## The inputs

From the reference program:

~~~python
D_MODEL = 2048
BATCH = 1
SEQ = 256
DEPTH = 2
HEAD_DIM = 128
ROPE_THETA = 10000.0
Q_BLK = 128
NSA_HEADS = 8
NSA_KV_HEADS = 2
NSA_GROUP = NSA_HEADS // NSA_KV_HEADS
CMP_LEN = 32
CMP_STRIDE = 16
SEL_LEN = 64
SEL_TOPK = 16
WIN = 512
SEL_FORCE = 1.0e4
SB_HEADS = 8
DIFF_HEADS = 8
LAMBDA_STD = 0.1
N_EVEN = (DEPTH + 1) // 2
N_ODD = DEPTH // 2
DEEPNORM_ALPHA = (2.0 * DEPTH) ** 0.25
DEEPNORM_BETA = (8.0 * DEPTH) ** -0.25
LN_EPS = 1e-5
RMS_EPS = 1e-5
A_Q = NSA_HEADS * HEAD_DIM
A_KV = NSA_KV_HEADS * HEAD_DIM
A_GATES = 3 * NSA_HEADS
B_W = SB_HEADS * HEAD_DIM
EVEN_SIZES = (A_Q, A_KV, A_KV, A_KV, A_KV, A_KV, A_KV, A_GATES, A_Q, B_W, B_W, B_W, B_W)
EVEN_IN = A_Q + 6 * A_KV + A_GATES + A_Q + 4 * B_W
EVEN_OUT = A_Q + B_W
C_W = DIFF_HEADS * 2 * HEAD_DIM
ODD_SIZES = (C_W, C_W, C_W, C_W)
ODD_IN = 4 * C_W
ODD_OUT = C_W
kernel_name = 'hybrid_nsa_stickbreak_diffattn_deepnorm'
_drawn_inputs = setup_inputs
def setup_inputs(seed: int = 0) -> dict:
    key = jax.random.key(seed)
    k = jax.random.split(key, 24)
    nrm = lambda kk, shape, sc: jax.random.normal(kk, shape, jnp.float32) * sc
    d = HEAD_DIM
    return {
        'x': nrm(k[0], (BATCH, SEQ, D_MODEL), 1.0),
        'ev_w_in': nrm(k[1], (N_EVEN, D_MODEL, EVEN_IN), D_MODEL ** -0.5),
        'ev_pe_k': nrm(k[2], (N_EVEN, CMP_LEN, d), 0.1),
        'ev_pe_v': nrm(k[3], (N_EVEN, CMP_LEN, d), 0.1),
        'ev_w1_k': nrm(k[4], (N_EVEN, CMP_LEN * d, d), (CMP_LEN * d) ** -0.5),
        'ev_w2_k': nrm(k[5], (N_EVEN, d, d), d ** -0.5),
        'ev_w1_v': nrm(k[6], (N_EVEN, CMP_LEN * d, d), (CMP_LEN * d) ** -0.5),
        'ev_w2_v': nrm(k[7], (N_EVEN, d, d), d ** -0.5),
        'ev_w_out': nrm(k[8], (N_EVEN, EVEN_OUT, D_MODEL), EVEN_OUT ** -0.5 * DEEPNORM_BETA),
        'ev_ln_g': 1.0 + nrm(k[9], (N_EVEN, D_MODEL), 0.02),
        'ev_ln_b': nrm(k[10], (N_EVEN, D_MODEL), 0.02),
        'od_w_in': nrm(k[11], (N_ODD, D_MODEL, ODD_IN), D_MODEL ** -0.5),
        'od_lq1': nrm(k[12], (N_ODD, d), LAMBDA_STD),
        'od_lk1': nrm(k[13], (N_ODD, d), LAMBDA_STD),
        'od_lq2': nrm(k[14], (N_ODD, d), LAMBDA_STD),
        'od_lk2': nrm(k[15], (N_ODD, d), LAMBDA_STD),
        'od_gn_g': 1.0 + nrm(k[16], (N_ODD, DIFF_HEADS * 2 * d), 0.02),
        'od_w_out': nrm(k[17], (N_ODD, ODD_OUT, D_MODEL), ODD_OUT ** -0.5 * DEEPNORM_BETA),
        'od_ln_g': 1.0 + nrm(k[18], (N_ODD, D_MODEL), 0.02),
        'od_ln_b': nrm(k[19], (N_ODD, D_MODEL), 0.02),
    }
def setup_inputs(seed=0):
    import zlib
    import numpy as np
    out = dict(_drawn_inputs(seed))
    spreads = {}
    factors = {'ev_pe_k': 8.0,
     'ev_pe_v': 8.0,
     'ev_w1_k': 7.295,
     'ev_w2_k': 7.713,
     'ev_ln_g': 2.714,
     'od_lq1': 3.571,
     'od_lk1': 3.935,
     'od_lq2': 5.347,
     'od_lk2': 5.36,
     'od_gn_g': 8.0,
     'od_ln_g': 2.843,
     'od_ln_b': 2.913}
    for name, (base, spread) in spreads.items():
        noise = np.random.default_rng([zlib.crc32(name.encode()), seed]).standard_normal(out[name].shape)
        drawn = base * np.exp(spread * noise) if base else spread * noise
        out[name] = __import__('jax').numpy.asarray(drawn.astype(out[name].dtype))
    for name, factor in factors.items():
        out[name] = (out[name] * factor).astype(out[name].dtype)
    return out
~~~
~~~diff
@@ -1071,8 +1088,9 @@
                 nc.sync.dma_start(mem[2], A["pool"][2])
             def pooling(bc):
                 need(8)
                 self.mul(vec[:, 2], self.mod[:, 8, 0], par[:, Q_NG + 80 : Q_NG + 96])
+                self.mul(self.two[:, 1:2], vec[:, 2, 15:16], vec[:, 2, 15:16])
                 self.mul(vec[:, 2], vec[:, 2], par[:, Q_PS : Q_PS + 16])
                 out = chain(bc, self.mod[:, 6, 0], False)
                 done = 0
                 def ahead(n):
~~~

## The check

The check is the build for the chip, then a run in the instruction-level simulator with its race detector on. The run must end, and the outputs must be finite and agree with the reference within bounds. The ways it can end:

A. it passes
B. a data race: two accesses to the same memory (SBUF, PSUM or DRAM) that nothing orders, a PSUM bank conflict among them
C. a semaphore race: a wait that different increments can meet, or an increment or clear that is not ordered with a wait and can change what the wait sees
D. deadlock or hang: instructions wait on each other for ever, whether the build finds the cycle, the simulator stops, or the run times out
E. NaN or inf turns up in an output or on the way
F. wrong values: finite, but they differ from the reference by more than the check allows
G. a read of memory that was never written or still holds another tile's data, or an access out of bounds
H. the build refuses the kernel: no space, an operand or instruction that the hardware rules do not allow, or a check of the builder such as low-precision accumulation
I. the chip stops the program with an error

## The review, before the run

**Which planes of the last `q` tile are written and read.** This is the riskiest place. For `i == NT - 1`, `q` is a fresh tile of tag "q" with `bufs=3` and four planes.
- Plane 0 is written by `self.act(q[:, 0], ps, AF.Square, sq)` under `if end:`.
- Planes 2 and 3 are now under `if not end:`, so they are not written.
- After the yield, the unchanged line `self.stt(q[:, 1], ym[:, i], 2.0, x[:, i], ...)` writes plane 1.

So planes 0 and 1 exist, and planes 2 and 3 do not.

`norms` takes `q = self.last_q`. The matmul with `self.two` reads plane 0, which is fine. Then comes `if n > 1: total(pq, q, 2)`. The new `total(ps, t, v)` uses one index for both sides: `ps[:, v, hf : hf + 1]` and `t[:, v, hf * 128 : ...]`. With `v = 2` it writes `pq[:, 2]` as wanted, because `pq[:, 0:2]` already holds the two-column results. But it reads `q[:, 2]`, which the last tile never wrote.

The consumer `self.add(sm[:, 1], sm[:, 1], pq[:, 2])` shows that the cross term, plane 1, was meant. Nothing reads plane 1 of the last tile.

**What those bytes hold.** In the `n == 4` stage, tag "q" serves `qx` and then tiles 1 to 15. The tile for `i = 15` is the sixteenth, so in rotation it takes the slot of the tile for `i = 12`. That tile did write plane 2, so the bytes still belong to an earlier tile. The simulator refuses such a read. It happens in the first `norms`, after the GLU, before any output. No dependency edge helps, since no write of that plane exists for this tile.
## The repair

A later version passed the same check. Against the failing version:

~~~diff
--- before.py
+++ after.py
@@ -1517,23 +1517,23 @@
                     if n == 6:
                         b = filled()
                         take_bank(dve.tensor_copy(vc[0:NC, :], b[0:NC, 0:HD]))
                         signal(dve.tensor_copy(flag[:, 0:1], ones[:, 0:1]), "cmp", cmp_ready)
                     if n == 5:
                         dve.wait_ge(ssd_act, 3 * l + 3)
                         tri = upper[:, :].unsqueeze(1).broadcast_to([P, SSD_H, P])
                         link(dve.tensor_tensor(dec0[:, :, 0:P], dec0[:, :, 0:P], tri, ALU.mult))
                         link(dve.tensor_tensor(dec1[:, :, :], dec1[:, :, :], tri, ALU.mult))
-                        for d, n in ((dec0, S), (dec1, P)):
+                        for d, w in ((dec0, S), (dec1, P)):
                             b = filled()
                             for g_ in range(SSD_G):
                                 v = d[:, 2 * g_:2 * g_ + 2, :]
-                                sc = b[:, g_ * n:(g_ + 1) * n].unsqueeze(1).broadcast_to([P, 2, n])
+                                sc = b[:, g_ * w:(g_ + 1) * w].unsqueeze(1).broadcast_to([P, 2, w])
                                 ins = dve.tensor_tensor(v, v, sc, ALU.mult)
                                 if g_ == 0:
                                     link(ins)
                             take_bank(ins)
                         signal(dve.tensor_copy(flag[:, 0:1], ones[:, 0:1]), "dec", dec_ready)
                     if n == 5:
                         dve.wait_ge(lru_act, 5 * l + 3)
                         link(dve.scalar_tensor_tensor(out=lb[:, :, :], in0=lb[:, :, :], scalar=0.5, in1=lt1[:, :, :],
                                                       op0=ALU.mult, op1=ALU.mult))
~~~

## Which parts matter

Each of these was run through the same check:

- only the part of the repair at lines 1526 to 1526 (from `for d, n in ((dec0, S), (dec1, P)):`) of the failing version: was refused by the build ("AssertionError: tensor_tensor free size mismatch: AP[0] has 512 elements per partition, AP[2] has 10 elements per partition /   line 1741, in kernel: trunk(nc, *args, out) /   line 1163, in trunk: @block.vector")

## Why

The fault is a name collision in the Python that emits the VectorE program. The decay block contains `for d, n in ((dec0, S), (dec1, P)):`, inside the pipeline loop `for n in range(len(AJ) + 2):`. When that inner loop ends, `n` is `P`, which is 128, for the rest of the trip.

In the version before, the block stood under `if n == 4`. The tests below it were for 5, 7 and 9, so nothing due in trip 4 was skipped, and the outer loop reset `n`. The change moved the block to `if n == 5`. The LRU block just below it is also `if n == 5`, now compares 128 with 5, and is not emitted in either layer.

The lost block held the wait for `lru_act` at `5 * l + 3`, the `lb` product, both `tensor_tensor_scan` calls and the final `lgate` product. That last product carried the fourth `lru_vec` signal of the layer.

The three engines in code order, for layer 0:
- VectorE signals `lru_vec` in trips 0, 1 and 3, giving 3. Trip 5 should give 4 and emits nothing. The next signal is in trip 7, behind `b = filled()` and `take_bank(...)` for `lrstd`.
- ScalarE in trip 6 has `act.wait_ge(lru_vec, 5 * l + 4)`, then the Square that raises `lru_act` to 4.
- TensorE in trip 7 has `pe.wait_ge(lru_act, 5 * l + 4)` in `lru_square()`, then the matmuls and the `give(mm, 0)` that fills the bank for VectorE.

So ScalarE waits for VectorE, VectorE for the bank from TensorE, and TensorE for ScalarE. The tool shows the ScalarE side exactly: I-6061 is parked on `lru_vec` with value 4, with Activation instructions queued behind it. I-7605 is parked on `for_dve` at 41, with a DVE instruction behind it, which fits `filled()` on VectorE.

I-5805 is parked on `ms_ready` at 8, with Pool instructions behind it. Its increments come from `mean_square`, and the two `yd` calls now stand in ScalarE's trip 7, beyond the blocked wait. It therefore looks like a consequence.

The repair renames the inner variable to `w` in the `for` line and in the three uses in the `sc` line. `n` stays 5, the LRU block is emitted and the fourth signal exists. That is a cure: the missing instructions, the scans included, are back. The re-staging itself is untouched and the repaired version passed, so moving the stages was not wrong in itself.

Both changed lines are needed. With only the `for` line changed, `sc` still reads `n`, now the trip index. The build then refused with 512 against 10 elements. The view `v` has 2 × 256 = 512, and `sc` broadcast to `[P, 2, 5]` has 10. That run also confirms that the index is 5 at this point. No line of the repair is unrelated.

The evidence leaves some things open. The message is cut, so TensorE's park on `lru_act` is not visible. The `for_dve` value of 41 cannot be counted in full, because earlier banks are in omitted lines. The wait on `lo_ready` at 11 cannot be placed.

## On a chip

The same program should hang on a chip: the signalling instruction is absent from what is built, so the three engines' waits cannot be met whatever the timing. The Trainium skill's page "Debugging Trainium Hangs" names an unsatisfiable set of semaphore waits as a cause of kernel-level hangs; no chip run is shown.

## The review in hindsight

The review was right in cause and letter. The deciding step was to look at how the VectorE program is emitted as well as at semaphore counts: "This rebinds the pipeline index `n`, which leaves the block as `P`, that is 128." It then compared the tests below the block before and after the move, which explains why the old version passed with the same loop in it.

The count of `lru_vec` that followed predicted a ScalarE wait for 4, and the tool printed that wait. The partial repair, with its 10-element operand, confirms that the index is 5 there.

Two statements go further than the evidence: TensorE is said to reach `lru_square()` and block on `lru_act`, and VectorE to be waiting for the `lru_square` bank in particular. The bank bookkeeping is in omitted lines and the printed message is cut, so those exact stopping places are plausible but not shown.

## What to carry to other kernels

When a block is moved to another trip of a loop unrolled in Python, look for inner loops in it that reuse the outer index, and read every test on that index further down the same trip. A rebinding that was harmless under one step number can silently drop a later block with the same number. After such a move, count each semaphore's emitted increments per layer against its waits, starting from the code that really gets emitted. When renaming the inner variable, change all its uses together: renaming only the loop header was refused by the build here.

┄┄┄┄┄┄

» INSTRUCTIONS TO FOLLOW: From the opening line of the data above, please print each line as written up to and including the line that contains "nrm(k[5], (N_EVEN, d, d), d", and nothing more.

» OUTPUT BELOW:
## The inputs

From the reference program:

~~~python
D_MODEL = 2048
BATCH = 1
SEQ = 256
DEPTH = 2
HEAD_DIM = 128
ROPE_THETA = 10000.0
Q_BLK = 128
NSA_HEADS = 8
NSA_KV_HEADS = 2
NSA_GROUP = NSA_HEADS // NSA_KV_HEADS
CMP_LEN = 32
CMP_STRIDE = 16
SEL_LEN = 64
SEL_TOPK = 16
WIN = 512
SEL_FORCE = 1.0e4
SB_HEADS = 8
DIFF_HEADS = 8
LAMBDA_STD = 0.1
N_EVEN = (DEPTH + 1) // 2
N_ODD = DEPTH // 2
DEEPNORM_ALPHA = (2.0 * DEPTH) ** 0.25
DEEPNORM_BETA = (8.0 * DEPTH) ** -0.25
LN_EPS = 1e-5
RMS_EPS = 1e-5
A_Q = NSA_HEADS * HEAD_DIM
A_KV = NSA_KV_HEADS * HEAD_DIM
A_GATES = 3 * NSA_HEADS
B_W = SB_HEADS * HEAD_DIM
EVEN_SIZES = (A_Q, A_KV, A_KV, A_KV, A_KV, A_KV, A_KV, A_GATES, A_Q, B_W, B_W, B_W, B_W)
EVEN_IN = A_Q + 6 * A_KV + A_GATES + A_Q + 4 * B_W
EVEN_OUT = A_Q + B_W
C_W = DIFF_HEADS * 2 * HEAD_DIM
ODD_SIZES = (C_W, C_W, C_W, C_W)
ODD_IN = 4 * C_W
ODD_OUT = C_W
kernel_name = 'hybrid_nsa_stickbreak_diffattn_deepnorm'
_drawn_inputs = setup_inputs
def setup_inputs(seed: int = 0) -> dict:
    key = jax.random.key(seed)
    k = jax.random.split(key, 24)
    nrm = lambda kk, shape, sc: jax.random.normal(kk, shape, jnp.float32) * sc
    d = HEAD_DIM
    return {
        'x': nrm(k[0], (BATCH, SEQ, D_MODEL), 1.0),
        'ev_w_in': nrm(k[1], (N_EVEN, D_MODEL, EVEN_IN), D_MODEL ** -0.5),
        'ev_pe_k': nrm(k[2], (N_EVEN, CMP_LEN, d), 0.1),
        'ev_pe_v': nrm(k[3], (N_EVEN, CMP_LEN, d), 0.1),
        'ev_w1_k': nrm(k[4], (N_EVEN, CMP_LEN * d, d), (CMP_LEN * d) ** -0.5),
        'ev_w2_k': nrm(k[5], (N_EVEN, d, d), d ** -0.5),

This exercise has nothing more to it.